◆ Data excerpts:
####
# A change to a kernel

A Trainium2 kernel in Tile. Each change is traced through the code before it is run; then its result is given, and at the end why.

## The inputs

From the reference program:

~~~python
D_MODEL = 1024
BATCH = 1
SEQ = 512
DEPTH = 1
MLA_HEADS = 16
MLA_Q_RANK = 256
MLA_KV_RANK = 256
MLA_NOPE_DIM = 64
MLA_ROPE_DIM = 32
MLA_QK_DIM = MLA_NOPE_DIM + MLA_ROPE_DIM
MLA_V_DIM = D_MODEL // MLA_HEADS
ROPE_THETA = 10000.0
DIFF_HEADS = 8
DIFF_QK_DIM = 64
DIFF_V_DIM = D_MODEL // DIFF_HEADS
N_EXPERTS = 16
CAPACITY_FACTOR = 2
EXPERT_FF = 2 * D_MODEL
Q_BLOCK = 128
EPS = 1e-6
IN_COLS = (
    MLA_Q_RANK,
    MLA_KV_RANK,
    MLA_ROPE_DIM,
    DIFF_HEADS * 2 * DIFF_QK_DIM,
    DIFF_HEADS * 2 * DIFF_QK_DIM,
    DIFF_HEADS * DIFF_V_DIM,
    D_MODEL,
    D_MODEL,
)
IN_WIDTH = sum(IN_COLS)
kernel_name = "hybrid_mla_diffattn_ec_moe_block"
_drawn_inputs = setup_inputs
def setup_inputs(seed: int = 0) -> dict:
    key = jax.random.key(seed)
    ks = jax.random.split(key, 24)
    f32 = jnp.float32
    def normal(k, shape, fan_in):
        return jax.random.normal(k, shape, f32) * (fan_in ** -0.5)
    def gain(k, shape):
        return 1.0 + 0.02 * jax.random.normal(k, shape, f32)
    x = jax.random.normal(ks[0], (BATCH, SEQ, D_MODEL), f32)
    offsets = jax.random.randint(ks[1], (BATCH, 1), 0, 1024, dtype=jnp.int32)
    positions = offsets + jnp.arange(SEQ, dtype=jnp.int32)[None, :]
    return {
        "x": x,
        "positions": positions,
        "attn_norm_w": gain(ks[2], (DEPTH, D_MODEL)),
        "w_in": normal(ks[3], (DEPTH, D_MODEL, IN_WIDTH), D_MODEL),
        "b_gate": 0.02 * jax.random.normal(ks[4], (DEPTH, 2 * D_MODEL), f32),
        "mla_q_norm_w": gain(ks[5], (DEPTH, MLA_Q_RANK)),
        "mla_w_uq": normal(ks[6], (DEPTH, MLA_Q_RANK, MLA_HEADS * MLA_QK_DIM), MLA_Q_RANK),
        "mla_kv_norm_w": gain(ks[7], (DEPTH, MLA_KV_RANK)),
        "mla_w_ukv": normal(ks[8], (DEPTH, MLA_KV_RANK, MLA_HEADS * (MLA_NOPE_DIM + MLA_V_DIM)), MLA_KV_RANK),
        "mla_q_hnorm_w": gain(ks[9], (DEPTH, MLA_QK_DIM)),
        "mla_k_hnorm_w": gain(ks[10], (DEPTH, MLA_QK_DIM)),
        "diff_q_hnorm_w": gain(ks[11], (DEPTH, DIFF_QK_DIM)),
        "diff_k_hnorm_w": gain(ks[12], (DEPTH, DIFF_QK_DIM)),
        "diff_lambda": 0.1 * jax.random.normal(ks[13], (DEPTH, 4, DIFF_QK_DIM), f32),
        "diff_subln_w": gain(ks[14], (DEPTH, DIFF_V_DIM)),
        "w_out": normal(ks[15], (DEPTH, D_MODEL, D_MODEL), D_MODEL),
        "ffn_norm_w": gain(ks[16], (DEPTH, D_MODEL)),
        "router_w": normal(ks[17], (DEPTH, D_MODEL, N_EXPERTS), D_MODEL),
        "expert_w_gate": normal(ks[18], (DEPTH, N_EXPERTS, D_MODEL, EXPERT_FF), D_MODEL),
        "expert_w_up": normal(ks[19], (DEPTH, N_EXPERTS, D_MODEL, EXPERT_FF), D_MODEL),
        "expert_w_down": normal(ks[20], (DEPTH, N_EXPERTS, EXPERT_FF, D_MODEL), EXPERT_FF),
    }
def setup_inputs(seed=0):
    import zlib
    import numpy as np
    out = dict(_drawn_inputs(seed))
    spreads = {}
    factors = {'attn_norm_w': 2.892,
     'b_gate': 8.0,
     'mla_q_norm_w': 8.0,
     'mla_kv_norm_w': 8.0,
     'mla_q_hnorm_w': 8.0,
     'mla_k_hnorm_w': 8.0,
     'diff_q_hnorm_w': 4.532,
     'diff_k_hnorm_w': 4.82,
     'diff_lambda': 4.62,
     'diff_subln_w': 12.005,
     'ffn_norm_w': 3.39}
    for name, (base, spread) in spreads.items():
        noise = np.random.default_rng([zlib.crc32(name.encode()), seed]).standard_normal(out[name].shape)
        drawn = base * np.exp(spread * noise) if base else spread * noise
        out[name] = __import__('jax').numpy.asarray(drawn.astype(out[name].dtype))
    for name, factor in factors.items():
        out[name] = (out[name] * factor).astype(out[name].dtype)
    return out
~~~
####
◆ What to work on:
If a line in the data holds the string "noise", copy that line.

◆ Written answer:
        noise = np.random.default_rng([zlib.crc32(name.encode()), seed]).standard_normal(out[name].shape)
        drawn = base * np.exp(spread * noise) if base else spread * noise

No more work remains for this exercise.